_Work task_
Using the listing below, determine the count of lines with the word "factors" and reply only with it.

_Records_
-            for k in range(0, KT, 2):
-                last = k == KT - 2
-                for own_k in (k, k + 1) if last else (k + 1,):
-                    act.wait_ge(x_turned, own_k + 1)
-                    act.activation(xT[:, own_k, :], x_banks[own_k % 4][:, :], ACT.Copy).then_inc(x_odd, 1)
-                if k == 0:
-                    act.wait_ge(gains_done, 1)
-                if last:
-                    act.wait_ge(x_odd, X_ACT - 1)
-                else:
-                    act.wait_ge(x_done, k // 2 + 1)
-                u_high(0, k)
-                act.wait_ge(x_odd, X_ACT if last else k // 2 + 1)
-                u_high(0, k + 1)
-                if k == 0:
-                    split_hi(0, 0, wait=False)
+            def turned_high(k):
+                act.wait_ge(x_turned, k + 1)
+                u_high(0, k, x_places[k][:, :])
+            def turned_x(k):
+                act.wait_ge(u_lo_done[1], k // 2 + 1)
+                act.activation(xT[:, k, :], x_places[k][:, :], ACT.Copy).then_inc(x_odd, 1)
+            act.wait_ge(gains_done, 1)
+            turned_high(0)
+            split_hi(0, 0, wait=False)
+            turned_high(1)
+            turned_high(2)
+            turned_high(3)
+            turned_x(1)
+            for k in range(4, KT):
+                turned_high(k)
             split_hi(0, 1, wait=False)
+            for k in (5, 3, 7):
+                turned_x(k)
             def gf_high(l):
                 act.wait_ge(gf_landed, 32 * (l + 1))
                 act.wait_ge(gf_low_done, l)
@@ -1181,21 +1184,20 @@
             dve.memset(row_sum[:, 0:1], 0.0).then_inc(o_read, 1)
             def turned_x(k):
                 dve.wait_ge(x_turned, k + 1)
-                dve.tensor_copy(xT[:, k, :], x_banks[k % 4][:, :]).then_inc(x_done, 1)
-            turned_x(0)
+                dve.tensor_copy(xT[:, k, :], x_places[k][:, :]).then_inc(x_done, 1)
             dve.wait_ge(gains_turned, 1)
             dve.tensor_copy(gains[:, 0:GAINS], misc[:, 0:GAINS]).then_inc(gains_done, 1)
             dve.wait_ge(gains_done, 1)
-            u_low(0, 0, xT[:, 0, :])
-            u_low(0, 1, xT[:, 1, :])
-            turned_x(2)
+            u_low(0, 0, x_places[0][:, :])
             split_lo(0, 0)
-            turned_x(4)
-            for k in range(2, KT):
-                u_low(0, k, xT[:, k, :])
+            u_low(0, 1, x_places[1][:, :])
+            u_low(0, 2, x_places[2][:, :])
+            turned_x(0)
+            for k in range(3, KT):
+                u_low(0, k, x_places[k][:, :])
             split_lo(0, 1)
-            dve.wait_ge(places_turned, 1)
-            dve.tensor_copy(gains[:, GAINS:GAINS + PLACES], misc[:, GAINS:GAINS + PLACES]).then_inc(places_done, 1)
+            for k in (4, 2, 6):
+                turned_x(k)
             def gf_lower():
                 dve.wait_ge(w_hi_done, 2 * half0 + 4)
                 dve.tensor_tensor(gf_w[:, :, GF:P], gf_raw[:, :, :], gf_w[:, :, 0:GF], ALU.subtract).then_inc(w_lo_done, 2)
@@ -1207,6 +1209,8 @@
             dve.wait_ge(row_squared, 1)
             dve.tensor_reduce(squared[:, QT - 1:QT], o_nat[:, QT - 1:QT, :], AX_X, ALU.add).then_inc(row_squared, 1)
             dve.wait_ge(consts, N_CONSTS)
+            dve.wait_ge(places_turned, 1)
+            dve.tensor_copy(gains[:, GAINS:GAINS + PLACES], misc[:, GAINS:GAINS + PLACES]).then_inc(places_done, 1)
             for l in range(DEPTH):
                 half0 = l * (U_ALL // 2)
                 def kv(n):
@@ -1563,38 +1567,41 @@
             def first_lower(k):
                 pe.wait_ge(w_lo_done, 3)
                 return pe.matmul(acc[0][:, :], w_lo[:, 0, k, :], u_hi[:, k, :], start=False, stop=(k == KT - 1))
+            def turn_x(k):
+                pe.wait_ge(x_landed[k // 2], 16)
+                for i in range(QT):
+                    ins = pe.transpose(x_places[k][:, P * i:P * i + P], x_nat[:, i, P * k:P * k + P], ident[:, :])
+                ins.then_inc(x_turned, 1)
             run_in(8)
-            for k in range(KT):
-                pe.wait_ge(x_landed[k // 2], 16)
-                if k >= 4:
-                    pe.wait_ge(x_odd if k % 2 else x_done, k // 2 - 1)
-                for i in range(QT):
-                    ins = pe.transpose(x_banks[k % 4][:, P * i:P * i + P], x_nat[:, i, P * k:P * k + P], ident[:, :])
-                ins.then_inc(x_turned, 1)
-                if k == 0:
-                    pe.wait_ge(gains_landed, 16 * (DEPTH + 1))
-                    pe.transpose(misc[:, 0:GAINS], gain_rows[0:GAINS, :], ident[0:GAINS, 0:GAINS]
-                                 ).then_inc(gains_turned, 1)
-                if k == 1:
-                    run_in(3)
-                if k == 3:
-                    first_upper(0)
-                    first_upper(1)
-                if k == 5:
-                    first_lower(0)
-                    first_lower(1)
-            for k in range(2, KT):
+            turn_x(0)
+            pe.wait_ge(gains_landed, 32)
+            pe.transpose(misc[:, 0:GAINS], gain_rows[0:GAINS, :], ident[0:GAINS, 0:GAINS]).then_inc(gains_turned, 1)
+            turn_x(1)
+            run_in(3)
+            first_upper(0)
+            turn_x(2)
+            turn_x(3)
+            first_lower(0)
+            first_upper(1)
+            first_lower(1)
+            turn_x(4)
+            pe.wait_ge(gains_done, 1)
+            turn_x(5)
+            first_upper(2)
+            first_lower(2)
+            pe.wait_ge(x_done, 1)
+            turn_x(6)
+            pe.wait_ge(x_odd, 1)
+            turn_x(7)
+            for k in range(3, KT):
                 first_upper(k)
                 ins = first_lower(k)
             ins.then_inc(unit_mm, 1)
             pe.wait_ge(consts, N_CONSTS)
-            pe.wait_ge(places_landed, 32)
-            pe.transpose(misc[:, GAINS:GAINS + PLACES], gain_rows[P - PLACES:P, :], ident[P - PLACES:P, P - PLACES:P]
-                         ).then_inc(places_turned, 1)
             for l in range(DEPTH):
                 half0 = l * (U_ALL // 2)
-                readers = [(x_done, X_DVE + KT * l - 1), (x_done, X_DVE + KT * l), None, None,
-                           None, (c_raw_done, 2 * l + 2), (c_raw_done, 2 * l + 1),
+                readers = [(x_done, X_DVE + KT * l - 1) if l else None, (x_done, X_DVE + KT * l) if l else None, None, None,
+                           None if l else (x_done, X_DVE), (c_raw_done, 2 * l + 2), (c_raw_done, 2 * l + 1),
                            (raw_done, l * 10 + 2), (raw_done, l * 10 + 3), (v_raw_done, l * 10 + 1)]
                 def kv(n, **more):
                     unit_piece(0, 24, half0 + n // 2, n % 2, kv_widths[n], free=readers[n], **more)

...

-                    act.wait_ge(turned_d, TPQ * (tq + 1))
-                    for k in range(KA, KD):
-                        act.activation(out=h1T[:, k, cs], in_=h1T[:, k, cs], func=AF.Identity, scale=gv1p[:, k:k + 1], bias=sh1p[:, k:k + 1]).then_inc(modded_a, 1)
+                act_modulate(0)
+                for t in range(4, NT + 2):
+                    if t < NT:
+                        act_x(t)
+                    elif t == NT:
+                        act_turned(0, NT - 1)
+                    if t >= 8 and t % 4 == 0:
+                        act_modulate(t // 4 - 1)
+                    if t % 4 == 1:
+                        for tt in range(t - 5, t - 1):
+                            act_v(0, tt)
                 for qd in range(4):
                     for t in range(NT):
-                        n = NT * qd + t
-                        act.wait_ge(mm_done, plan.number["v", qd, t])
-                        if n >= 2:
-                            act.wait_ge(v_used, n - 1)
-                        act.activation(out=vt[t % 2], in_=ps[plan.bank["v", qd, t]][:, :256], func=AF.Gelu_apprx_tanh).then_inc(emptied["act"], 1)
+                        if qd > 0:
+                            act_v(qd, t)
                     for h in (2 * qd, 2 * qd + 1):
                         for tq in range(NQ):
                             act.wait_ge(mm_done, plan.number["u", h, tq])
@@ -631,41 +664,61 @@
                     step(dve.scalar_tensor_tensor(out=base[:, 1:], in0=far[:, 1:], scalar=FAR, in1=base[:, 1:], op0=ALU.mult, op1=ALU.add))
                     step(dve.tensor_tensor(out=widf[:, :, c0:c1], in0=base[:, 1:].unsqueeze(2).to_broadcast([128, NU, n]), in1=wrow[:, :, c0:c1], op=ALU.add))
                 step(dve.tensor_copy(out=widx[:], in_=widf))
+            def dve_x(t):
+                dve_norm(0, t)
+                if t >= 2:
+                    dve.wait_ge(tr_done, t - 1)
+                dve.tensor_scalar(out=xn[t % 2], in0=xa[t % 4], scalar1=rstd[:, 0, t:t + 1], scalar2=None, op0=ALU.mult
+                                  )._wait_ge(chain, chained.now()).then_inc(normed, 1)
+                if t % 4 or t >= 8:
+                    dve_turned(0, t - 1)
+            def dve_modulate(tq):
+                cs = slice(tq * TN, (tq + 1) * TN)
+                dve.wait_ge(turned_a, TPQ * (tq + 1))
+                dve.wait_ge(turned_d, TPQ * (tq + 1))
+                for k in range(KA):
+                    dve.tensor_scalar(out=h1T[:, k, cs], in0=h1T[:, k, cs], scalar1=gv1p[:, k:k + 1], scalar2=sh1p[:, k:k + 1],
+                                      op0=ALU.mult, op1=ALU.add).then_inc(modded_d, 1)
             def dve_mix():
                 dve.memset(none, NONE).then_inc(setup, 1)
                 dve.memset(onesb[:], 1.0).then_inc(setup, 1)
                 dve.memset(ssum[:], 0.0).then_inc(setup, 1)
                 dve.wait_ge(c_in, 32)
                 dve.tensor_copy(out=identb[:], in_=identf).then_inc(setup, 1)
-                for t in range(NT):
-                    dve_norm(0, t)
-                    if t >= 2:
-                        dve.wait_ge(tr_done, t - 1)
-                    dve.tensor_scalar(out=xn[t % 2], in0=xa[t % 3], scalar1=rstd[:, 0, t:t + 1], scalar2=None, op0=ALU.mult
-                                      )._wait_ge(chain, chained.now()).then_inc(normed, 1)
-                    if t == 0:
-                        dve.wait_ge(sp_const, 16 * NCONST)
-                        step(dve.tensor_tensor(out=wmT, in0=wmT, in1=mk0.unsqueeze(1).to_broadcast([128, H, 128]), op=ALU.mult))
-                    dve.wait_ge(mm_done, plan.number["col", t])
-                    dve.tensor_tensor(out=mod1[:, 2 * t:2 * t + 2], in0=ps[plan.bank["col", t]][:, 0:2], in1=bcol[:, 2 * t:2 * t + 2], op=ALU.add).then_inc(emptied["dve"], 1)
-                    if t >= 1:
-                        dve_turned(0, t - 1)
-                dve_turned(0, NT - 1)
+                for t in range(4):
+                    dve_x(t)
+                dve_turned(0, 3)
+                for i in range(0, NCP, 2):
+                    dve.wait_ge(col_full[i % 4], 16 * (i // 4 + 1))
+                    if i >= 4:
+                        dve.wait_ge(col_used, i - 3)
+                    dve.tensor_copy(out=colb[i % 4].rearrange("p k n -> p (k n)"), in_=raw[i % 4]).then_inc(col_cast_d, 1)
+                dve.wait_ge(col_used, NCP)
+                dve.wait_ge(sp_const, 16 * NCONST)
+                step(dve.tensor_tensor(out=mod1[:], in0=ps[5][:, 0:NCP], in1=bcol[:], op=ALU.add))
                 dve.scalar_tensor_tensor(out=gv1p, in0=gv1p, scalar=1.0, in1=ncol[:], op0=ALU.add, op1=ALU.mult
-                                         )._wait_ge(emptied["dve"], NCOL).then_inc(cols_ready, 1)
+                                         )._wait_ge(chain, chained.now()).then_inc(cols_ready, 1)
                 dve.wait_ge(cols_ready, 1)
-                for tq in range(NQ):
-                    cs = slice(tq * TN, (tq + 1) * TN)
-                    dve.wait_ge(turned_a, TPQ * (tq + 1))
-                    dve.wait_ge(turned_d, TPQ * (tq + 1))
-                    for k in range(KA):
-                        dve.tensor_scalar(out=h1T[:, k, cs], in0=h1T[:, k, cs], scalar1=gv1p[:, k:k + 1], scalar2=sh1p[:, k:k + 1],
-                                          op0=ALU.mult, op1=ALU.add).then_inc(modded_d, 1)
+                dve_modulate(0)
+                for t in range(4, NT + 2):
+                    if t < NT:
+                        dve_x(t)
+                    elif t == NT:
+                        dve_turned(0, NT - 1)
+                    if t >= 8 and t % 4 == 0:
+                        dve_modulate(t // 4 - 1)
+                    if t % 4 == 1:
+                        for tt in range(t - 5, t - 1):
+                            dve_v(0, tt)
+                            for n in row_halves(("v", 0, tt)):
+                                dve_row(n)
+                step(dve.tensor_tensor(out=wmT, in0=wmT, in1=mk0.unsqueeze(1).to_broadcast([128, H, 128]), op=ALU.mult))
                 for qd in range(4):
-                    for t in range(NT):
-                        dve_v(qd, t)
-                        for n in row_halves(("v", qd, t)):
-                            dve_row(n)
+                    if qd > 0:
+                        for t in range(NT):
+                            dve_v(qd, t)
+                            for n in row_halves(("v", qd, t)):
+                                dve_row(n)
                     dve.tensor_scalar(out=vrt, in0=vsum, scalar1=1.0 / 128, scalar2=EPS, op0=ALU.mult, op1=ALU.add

==

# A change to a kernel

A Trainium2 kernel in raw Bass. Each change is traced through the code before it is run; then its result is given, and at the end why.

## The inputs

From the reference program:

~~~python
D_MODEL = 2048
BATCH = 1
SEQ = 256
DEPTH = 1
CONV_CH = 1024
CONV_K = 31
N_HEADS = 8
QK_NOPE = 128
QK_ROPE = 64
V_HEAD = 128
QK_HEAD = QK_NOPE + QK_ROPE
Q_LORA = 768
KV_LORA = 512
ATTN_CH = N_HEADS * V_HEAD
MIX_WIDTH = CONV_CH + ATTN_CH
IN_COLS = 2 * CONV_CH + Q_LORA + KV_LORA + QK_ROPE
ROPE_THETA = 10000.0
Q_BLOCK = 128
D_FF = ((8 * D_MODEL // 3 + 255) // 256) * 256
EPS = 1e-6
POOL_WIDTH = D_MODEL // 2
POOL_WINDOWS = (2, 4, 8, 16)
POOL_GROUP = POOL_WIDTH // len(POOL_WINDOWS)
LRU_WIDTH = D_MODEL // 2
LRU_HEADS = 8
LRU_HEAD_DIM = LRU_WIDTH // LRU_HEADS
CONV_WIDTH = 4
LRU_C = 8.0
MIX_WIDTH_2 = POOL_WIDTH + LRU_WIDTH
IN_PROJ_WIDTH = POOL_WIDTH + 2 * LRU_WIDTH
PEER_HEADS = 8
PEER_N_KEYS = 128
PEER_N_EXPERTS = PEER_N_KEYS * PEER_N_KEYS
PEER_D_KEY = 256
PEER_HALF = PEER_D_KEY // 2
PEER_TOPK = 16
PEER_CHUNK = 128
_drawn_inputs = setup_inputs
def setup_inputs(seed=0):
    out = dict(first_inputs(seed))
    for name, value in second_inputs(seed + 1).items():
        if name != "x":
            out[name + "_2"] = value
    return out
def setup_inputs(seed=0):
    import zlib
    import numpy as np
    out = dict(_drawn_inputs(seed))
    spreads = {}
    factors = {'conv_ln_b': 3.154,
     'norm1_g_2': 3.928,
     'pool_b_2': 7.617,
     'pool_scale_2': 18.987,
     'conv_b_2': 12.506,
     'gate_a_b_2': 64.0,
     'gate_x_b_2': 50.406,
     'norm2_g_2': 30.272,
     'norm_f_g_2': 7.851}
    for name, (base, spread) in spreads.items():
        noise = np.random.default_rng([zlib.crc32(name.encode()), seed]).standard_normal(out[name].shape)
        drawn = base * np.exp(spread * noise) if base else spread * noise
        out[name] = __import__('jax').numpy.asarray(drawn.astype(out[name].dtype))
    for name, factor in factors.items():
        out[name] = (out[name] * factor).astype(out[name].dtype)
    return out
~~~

_Answer section_
2